_Stored data entries:_
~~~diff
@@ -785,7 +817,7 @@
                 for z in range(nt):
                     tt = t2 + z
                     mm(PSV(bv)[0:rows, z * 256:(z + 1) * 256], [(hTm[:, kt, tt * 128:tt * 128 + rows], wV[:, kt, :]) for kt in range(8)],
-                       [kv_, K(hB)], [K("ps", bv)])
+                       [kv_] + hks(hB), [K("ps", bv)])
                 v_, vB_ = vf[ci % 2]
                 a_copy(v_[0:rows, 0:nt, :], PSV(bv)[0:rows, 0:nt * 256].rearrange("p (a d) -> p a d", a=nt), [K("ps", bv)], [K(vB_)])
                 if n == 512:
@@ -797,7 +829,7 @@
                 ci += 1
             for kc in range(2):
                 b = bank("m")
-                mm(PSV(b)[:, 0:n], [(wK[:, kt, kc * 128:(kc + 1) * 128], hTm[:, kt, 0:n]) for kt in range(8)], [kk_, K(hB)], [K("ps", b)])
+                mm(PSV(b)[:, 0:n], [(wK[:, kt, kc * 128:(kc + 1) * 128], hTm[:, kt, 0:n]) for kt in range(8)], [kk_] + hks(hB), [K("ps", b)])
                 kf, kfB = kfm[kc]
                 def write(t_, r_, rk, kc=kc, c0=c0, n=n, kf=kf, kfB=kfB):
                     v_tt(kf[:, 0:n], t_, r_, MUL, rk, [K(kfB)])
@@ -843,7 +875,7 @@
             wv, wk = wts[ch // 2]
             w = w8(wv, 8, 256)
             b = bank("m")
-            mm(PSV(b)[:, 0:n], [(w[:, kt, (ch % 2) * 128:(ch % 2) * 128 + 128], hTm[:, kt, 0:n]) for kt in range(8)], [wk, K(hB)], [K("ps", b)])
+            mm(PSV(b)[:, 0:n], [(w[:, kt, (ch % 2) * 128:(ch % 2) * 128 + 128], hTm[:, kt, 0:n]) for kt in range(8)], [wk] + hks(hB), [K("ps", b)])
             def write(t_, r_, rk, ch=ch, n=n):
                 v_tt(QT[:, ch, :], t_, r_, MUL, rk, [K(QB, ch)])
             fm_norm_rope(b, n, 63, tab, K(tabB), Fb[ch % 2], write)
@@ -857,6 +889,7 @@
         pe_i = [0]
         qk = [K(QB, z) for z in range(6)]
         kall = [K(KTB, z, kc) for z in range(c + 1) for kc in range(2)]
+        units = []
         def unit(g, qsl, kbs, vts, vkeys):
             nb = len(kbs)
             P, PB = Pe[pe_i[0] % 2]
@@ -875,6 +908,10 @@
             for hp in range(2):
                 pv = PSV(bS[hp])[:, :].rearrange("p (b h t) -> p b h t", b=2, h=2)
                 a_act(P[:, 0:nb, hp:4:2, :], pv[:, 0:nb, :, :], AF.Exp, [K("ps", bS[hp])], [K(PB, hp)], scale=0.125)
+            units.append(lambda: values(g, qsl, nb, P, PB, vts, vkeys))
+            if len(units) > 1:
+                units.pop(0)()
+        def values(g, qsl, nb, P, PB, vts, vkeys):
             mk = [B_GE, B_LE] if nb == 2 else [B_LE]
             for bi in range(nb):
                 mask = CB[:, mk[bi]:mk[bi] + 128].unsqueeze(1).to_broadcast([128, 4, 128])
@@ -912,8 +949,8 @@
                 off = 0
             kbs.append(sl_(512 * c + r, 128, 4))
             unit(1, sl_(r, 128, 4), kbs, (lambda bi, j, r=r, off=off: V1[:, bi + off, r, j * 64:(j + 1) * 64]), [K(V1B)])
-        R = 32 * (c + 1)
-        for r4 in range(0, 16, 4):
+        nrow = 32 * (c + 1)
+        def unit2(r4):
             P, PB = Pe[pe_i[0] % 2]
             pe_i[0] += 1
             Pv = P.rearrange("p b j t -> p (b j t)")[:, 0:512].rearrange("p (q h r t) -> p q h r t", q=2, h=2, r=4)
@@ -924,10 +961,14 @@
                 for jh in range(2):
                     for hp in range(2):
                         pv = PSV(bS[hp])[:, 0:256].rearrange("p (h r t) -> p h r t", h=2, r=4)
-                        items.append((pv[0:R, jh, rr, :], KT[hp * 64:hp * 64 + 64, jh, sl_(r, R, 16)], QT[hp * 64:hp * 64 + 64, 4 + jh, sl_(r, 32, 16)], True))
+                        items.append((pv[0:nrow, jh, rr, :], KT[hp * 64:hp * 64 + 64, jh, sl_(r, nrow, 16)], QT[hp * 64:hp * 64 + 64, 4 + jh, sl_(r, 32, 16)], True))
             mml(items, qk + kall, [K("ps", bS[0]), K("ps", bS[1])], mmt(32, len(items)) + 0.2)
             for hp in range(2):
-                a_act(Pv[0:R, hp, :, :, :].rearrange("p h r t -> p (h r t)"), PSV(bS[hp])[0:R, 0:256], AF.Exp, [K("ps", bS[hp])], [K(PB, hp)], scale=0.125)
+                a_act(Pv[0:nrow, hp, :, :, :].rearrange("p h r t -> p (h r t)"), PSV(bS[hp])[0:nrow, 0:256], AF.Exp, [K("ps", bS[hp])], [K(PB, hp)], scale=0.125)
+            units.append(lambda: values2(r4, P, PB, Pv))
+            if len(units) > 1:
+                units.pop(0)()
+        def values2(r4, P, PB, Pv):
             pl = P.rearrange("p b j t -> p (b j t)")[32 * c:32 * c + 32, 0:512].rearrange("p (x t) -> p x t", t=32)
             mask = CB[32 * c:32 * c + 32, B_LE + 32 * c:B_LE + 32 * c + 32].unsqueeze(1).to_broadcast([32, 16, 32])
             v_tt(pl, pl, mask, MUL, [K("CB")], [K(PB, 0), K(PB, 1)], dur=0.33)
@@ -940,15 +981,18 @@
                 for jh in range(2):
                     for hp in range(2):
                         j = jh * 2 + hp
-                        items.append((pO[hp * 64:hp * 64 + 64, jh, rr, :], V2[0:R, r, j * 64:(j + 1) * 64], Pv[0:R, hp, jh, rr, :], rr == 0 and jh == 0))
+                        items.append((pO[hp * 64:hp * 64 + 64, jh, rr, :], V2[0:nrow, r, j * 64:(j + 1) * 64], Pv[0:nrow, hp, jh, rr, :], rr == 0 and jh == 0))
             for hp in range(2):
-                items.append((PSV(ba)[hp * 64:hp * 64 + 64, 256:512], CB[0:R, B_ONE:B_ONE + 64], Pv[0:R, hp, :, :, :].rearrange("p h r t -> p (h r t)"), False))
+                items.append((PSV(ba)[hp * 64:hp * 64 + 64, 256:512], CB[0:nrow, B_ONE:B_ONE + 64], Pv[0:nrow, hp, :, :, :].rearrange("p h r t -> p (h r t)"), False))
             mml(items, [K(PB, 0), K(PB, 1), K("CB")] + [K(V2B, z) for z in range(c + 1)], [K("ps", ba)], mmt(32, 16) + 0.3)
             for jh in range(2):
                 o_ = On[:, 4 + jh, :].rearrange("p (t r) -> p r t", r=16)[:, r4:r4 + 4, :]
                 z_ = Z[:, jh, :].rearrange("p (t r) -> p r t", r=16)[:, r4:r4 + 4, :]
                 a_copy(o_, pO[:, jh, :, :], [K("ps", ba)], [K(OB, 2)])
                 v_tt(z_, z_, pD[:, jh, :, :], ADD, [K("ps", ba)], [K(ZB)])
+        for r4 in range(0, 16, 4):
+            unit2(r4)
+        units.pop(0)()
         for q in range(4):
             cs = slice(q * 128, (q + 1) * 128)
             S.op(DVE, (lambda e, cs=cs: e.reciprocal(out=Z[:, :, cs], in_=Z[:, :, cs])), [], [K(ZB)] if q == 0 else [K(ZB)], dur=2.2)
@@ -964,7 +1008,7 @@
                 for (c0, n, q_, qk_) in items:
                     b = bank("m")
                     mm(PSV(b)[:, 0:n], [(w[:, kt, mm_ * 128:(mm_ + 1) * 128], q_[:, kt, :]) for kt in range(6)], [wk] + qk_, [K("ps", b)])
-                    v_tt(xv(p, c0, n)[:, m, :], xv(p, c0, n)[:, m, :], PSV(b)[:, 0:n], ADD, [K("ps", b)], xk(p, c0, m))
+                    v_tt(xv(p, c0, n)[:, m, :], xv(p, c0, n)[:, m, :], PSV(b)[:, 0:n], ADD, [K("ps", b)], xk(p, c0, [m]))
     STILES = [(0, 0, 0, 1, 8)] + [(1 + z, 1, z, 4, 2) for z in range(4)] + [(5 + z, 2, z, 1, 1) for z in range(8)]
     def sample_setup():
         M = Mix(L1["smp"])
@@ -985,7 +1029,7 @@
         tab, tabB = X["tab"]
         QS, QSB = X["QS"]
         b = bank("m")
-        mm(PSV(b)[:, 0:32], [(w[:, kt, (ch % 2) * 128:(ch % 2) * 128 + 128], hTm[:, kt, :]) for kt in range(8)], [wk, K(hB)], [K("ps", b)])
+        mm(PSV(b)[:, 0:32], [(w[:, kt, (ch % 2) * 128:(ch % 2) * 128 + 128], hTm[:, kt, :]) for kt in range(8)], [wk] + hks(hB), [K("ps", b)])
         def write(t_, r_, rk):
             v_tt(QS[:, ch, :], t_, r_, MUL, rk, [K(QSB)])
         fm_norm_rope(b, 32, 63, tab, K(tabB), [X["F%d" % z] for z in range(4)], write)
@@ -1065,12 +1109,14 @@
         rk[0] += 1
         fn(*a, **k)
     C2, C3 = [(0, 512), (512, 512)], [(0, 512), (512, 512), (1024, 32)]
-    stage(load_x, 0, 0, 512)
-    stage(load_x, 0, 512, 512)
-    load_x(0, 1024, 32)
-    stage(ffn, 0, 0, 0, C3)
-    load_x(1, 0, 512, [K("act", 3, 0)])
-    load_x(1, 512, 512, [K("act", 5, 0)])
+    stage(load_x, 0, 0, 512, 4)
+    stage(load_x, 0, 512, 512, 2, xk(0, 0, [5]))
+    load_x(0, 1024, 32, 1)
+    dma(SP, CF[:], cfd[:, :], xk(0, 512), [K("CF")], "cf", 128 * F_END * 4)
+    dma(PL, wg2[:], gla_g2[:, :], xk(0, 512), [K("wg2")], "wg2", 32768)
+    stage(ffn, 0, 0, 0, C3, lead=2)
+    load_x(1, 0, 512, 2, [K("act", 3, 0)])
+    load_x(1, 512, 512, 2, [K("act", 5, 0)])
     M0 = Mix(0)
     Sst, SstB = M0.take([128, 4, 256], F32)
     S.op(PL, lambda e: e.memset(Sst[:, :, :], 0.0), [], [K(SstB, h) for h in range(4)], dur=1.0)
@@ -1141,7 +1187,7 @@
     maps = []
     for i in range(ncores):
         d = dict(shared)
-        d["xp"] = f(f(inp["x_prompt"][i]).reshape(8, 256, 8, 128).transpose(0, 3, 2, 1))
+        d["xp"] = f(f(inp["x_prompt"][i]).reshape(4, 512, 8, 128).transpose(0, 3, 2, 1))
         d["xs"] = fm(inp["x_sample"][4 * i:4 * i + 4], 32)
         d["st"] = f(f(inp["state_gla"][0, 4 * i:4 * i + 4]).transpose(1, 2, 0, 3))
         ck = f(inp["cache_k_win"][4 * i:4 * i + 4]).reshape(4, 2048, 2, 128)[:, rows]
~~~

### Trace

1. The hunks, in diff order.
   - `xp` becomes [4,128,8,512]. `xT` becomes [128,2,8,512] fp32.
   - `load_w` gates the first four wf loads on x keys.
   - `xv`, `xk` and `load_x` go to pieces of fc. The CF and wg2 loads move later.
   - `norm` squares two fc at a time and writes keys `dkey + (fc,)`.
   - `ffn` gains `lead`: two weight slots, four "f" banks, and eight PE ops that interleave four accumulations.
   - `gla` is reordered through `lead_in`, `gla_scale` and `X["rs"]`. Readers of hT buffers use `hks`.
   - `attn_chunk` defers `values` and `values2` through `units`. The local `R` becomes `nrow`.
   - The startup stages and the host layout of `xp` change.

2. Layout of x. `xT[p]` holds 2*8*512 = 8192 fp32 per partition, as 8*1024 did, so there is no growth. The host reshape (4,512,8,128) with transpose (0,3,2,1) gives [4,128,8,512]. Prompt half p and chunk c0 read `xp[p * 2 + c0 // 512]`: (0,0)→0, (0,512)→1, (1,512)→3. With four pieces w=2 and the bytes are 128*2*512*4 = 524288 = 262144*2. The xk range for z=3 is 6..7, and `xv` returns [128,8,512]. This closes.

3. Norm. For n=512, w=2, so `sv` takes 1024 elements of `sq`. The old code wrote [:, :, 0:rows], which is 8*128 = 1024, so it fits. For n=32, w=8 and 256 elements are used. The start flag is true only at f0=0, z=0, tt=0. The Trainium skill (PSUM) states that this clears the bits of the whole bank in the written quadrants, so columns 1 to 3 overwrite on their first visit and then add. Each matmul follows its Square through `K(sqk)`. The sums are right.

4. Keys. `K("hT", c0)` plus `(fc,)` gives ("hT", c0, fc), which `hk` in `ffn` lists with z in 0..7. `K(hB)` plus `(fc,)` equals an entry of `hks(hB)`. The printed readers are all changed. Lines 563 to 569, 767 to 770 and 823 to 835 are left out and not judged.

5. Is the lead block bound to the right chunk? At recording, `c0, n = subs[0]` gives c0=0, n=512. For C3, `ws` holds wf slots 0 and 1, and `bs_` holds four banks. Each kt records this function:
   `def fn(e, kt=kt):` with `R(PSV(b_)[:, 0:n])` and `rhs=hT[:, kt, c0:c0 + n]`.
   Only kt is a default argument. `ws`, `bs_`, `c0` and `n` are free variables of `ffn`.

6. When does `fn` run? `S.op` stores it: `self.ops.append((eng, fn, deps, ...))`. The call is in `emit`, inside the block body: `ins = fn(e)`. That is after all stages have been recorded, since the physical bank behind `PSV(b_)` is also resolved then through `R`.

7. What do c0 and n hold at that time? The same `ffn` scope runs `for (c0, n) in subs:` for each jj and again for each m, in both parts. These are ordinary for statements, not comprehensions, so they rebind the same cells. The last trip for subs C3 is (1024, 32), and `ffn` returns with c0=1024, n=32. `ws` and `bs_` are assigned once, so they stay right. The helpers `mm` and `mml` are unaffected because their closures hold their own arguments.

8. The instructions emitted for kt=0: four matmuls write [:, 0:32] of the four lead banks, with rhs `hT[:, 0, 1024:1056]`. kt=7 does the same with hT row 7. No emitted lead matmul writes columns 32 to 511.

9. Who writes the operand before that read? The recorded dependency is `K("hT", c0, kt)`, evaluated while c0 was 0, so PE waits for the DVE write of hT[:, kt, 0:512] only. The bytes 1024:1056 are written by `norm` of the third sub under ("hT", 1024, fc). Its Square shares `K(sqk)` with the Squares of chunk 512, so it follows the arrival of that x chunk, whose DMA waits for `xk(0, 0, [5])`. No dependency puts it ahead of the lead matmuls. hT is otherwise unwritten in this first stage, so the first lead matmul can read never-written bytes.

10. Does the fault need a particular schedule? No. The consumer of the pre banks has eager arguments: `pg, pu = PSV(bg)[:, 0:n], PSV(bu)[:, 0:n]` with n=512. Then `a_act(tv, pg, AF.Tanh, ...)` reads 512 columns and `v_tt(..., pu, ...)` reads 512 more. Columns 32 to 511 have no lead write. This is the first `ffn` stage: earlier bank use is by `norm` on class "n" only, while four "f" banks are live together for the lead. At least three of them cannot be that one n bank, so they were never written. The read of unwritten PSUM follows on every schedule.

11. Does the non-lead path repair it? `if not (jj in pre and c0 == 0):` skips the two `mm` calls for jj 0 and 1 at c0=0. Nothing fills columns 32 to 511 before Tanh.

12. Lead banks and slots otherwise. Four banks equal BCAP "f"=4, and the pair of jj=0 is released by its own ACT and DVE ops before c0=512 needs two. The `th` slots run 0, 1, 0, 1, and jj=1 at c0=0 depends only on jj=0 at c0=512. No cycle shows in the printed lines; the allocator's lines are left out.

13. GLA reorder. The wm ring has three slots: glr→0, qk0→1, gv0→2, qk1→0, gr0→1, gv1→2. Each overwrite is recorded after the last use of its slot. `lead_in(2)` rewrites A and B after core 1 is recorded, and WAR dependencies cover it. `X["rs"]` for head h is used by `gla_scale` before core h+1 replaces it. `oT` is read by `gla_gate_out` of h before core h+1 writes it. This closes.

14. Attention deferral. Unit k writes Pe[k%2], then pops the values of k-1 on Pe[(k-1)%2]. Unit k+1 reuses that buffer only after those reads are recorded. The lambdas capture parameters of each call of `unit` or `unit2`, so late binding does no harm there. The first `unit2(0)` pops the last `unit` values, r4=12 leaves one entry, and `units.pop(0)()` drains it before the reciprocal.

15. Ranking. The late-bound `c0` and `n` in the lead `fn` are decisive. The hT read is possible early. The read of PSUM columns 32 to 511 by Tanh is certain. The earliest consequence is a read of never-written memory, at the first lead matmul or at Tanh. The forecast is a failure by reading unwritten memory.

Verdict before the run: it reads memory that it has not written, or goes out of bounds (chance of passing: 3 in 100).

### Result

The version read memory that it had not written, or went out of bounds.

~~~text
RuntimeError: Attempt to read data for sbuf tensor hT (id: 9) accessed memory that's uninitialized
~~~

_Work to be completed:_ Every line from the one that contains "13. GLA reorder." down to and including the last line of the records above must be set down exactly, with nothing else.

_Output:_
13. GLA reorder. The wm ring has three slots: glr→0, qk0→1, gv0→2, qk1→0, gr0→1, gv1→2. Each overwrite is recorded after the last use of its slot. `lead_in(2)` rewrites A and B after core 1 is recorded, and WAR dependencies cover it. `X["rs"]` for head h is used by `gla_scale` before core h+1 replaces it. `oT` is read by `gla_gate_out` of h before core h+1 writes it. This closes.

14. Attention deferral. Unit k writes Pe[k%2], then pops the values of k-1 on Pe[(k-1)%2]. Unit k+1 reuses that buffer only after those reads are recorded. The lambdas capture parameters of each call of `unit` or `unit2`, so late binding does no harm there. The first `unit2(0)` pops the last `unit` values, r4=12 leaves one entry, and `units.pop(0)()` drains it before the reciprocal.

15. Ranking. The late-bound `c0` and `n` in the lead `fn` are decisive. The hT read is possible early. The read of PSUM columns 32 to 511 by Tanh is certain. The earliest consequence is a read of never-written memory, at the first lead matmul or at Tanh. The forecast is a failure by reading unwritten memory.

Verdict before the run: it reads memory that it has not written, or goes out of bounds (chance of passing: 3 in 100).

### Result

The version read memory that it had not written, or went out of bounds.

~~~text
RuntimeError: Attempt to read data for sbuf tensor hT (id: 9) accessed memory that's uninitialized
~~~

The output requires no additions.